■ WHAT THE TASK REQUIRES ■
Set down exactly, from the records below, the line with "in halves, waiting" through the line with "ends at 71.", and nothing else.
BEGIN RECORDS PROVIDED
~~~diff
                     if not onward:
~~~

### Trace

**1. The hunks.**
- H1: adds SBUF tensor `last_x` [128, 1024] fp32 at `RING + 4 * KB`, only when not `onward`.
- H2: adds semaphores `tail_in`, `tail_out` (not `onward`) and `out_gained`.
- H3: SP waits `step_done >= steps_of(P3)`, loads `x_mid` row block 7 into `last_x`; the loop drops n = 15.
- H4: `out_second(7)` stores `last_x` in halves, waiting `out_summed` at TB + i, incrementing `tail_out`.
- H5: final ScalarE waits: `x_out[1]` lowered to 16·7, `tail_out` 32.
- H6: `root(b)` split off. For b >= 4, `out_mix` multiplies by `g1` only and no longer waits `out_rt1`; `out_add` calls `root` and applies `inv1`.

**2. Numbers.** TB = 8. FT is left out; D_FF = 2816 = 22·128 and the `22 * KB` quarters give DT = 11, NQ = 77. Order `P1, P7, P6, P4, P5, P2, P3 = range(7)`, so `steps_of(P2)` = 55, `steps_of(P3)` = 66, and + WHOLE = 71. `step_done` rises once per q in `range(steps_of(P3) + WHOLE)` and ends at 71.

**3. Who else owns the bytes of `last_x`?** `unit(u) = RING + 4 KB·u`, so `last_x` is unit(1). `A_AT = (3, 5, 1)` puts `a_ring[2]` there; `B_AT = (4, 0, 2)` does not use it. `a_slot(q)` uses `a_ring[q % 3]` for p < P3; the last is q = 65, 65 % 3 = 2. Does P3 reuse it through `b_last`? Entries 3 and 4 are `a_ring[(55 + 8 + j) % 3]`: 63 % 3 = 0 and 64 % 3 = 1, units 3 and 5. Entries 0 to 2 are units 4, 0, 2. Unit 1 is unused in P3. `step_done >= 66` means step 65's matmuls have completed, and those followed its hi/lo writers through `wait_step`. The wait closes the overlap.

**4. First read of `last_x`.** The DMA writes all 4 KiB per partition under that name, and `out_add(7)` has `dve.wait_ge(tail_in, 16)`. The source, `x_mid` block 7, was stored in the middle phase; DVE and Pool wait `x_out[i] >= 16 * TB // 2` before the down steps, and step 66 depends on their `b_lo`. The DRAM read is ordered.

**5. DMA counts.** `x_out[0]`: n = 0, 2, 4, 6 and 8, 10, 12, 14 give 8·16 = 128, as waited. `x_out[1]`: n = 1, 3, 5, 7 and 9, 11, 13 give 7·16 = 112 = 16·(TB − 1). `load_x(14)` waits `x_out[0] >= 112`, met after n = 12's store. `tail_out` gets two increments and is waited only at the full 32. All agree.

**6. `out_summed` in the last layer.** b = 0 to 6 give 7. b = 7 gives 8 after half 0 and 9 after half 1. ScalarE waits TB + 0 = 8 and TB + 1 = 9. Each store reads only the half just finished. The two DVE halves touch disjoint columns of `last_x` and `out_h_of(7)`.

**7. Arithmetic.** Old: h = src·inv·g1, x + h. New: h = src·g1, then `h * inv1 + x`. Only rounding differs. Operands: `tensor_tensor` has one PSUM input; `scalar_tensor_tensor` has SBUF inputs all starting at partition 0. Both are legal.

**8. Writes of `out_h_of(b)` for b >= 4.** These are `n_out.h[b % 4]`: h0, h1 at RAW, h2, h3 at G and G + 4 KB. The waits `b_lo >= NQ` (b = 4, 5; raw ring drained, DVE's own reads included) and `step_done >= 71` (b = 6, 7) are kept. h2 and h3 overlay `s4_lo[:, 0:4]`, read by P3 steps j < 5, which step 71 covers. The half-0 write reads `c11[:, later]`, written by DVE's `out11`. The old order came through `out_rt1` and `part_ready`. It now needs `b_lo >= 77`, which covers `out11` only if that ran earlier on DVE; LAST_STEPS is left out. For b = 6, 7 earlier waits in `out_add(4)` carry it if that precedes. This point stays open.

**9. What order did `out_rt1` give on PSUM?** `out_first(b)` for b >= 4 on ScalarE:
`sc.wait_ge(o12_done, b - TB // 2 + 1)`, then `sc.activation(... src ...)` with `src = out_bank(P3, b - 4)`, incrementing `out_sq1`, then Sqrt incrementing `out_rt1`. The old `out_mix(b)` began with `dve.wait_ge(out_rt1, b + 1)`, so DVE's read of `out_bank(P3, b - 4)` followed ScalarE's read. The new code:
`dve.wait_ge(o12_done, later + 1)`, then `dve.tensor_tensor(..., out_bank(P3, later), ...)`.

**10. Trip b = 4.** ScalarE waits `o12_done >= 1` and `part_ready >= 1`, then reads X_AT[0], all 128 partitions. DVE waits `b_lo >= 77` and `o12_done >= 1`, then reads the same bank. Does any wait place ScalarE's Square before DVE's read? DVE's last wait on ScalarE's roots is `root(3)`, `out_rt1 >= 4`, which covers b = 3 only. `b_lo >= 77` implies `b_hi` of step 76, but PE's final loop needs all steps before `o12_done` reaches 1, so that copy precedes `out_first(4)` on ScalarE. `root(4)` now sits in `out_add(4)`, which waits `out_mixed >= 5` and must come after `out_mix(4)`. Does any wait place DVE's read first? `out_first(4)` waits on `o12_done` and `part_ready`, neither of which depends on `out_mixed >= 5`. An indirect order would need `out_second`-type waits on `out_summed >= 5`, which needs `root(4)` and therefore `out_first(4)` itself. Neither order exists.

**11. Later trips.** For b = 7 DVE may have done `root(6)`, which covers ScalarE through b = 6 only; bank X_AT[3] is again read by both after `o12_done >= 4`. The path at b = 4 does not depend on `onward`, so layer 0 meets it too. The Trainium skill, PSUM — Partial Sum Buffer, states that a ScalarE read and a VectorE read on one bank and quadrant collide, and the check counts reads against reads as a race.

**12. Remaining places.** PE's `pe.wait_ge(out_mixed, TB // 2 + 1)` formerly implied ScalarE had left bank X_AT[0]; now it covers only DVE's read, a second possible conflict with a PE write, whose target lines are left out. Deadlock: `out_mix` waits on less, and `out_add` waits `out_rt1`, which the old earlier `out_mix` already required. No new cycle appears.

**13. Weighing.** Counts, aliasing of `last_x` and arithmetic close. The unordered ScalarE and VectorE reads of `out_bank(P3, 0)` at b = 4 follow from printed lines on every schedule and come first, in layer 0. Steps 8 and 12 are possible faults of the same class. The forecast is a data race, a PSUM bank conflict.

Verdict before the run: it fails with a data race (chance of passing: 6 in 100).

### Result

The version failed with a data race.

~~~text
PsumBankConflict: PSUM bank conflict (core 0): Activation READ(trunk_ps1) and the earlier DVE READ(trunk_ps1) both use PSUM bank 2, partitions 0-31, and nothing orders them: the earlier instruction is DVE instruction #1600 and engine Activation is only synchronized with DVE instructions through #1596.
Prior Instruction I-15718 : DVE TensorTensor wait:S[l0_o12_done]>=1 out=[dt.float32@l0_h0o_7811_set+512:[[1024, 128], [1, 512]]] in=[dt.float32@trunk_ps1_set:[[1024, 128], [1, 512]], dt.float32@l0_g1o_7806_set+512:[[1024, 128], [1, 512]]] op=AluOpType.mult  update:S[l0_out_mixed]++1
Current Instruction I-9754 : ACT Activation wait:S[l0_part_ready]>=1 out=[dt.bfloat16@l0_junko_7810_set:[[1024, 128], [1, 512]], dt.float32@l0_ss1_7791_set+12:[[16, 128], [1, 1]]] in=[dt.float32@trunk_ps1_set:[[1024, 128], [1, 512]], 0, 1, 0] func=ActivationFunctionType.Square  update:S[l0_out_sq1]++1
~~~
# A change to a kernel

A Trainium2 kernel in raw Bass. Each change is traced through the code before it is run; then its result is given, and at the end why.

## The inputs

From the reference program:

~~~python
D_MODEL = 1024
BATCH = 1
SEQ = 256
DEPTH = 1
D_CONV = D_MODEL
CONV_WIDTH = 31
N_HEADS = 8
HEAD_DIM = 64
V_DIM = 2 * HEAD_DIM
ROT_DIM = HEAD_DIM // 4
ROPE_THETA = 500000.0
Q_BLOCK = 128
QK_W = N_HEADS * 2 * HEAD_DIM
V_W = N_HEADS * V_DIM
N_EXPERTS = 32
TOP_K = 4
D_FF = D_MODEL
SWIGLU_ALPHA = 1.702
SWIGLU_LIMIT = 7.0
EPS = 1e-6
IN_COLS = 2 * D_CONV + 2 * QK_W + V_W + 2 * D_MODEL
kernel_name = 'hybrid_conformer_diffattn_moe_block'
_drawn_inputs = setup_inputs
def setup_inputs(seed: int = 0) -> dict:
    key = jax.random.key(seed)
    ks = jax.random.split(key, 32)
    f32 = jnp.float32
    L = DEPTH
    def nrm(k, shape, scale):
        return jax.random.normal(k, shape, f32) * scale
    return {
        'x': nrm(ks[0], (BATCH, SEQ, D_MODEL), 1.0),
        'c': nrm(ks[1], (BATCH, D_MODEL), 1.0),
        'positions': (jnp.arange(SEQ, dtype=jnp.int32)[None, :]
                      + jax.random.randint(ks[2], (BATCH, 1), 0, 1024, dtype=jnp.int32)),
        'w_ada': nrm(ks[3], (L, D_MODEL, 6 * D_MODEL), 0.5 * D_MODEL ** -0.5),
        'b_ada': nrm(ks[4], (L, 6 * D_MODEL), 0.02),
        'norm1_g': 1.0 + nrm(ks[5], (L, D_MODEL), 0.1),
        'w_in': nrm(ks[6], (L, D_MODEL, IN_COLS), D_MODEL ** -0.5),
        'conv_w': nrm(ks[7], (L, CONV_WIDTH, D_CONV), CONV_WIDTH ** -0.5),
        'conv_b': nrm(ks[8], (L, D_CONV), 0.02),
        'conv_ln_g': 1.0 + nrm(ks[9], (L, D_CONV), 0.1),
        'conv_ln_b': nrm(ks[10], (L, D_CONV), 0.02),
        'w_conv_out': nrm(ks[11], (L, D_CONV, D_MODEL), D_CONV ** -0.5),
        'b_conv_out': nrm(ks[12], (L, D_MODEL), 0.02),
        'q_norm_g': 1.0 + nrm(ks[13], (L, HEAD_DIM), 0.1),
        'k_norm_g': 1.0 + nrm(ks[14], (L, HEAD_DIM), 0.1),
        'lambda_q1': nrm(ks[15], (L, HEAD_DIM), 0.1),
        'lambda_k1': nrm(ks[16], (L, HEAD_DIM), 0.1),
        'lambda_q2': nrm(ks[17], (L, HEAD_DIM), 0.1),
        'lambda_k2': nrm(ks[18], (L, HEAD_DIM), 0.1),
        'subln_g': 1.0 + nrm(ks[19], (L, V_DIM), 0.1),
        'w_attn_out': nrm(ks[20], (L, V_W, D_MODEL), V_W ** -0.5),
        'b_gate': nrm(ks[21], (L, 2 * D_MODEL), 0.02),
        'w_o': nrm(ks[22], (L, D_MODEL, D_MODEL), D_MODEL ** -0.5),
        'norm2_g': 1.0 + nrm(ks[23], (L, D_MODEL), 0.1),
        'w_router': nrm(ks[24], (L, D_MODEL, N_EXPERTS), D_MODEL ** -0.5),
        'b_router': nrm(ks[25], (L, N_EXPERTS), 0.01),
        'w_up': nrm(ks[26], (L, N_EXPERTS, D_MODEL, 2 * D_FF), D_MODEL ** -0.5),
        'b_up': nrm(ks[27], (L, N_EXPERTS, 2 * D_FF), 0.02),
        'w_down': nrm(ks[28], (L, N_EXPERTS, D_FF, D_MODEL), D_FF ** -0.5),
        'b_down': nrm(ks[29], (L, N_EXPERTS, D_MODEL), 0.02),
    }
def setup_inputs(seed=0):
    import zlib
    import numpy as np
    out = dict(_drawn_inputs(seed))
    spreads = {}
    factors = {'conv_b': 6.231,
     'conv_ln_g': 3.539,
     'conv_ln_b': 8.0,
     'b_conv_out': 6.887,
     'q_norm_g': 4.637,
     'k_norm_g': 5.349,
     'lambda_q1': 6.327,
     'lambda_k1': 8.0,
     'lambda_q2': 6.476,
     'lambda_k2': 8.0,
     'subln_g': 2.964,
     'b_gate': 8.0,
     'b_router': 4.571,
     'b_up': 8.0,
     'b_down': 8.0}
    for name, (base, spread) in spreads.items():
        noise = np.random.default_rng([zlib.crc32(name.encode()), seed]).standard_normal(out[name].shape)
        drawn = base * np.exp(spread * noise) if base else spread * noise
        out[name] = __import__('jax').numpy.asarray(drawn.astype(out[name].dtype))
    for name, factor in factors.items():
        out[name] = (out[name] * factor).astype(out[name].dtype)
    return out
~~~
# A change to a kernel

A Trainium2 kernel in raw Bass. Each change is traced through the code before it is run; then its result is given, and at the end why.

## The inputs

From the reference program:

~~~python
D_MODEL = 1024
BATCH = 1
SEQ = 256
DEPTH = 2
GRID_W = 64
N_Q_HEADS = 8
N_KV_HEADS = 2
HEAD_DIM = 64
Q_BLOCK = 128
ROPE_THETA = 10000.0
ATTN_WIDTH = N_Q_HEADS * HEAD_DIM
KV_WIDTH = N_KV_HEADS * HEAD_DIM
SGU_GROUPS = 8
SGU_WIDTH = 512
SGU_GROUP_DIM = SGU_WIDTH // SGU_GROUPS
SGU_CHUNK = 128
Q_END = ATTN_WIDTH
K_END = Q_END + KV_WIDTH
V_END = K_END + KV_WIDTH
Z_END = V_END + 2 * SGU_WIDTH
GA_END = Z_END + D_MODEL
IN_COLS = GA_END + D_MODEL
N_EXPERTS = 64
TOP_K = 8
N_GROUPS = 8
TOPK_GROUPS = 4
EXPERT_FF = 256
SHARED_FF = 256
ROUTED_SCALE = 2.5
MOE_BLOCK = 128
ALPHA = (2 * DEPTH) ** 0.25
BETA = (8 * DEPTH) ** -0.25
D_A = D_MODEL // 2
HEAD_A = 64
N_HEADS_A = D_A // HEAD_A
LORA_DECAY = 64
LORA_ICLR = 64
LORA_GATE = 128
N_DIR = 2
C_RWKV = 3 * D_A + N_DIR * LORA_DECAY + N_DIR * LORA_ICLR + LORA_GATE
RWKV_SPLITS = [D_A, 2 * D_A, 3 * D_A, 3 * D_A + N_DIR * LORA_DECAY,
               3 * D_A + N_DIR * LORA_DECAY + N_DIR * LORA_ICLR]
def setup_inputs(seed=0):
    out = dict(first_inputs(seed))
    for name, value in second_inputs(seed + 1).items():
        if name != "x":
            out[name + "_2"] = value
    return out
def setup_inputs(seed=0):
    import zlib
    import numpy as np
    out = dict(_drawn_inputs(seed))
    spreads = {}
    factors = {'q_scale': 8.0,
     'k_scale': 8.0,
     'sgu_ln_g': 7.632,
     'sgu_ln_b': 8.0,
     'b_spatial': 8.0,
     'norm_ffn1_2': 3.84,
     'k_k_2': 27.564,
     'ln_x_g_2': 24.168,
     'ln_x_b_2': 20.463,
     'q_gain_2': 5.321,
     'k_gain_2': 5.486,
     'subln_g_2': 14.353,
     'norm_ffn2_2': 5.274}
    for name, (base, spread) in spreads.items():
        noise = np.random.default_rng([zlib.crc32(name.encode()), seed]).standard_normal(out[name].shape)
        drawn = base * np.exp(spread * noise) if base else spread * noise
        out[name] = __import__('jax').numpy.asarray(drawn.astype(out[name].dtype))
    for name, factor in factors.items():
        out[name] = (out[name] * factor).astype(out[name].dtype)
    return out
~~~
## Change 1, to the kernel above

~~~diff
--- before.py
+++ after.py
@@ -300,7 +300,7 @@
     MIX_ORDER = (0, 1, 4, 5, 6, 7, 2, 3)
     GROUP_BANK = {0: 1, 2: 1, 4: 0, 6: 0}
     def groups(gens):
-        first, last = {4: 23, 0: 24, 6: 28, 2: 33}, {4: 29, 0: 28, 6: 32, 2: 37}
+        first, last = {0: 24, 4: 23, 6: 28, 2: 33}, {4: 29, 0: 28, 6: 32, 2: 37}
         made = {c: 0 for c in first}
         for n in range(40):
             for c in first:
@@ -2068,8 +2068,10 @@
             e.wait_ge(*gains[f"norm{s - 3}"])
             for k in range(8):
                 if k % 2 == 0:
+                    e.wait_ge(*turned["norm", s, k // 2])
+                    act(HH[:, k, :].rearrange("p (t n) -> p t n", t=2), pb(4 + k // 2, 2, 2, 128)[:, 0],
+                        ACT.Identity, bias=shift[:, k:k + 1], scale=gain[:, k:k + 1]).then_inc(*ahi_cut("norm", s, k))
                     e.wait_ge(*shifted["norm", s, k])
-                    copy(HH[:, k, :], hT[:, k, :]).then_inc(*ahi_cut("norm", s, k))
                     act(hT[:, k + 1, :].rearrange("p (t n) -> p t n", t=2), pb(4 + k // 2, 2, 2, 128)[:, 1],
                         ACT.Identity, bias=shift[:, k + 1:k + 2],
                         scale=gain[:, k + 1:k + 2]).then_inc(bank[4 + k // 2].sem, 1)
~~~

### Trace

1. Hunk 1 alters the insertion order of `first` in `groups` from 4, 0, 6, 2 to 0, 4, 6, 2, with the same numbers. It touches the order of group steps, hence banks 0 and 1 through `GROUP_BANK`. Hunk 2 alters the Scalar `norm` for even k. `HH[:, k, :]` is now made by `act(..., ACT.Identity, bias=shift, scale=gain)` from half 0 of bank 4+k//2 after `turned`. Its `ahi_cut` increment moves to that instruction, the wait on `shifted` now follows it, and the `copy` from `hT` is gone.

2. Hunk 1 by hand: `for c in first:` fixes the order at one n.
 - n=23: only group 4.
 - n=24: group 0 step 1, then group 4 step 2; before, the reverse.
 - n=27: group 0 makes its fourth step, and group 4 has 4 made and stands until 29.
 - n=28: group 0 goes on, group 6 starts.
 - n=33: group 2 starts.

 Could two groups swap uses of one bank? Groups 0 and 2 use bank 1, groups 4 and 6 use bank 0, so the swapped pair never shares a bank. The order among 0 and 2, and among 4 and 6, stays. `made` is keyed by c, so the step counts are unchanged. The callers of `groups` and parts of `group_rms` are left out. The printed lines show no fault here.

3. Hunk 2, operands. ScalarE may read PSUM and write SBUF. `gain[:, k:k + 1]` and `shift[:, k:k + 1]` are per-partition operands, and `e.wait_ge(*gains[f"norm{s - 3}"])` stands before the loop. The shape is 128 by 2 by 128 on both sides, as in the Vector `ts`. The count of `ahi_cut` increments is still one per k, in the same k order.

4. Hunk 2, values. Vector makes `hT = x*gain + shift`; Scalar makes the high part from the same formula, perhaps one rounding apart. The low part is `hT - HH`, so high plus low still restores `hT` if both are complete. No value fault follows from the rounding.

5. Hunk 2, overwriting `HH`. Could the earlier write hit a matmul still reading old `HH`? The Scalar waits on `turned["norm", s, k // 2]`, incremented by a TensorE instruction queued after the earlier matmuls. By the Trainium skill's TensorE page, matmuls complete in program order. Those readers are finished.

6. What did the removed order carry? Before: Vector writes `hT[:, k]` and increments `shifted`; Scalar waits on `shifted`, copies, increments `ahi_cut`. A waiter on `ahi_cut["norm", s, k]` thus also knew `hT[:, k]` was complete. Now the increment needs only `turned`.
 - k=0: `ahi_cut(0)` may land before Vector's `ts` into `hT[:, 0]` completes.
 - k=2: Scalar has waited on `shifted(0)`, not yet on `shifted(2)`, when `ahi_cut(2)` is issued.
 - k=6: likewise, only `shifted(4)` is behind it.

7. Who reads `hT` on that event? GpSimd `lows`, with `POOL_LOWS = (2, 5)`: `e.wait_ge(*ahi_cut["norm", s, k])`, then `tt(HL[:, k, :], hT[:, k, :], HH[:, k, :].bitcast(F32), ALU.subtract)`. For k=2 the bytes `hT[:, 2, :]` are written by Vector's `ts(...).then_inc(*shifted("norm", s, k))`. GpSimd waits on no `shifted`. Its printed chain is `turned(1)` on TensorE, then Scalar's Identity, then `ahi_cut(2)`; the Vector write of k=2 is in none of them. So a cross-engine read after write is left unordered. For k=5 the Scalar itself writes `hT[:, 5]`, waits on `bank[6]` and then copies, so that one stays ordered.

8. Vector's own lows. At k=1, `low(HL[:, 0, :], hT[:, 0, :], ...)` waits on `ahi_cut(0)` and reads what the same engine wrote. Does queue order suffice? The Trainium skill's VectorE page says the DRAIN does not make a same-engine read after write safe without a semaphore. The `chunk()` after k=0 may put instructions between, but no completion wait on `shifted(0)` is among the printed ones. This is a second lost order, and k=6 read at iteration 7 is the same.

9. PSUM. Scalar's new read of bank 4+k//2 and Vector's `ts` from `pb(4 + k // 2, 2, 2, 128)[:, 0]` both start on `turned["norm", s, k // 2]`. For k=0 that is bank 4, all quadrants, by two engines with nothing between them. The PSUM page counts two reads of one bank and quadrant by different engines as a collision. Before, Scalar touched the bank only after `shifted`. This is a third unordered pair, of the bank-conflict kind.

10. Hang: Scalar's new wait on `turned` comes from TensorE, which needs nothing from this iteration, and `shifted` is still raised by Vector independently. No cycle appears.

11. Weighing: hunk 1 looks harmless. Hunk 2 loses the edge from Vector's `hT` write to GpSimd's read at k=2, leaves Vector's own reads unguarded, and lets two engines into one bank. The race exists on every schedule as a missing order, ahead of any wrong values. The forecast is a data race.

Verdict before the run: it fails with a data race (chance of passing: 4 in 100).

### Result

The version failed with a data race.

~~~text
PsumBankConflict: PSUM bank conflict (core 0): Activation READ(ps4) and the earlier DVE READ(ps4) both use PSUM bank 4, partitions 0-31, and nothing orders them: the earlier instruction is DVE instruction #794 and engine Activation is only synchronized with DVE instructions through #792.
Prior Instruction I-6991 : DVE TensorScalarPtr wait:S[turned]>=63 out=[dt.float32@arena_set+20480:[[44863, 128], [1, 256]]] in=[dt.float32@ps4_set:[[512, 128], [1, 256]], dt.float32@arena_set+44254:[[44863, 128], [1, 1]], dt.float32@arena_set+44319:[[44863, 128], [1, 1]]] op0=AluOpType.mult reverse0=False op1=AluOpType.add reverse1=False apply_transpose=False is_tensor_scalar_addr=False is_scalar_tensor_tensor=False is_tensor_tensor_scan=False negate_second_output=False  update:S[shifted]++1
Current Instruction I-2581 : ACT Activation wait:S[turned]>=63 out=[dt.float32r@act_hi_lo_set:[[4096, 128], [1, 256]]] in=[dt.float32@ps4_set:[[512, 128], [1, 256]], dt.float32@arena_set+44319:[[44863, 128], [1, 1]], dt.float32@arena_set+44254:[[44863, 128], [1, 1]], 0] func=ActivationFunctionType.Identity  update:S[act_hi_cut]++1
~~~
END RECORDS PROVIDED
■ ANSWER SPACE ■
- H4: `out_second(7)` stores `last_x` in halves, waiting `out_summed` at TB + i, incrementing `tail_out`.
- H5: final ScalarE waits: `x_out[1]` lowered to 16·7, `tail_out` 32.
- H6: `root(b)` split off. For b >= 4, `out_mix` multiplies by `g1` only and no longer waits `out_rt1`; `out_add` calls `root` and applies `inv1`.

**2. Numbers.** TB = 8. FT is left out; D_FF = 2816 = 22·128 and the `22 * KB` quarters give DT = 11, NQ = 77. Order `P1, P7, P6, P4, P5, P2, P3 = range(7)`, so `steps_of(P2)` = 55, `steps_of(P3)` = 66, and + WHOLE = 71. `step_done` rises once per q in `range(steps_of(P3) + WHOLE)` and ends at 71.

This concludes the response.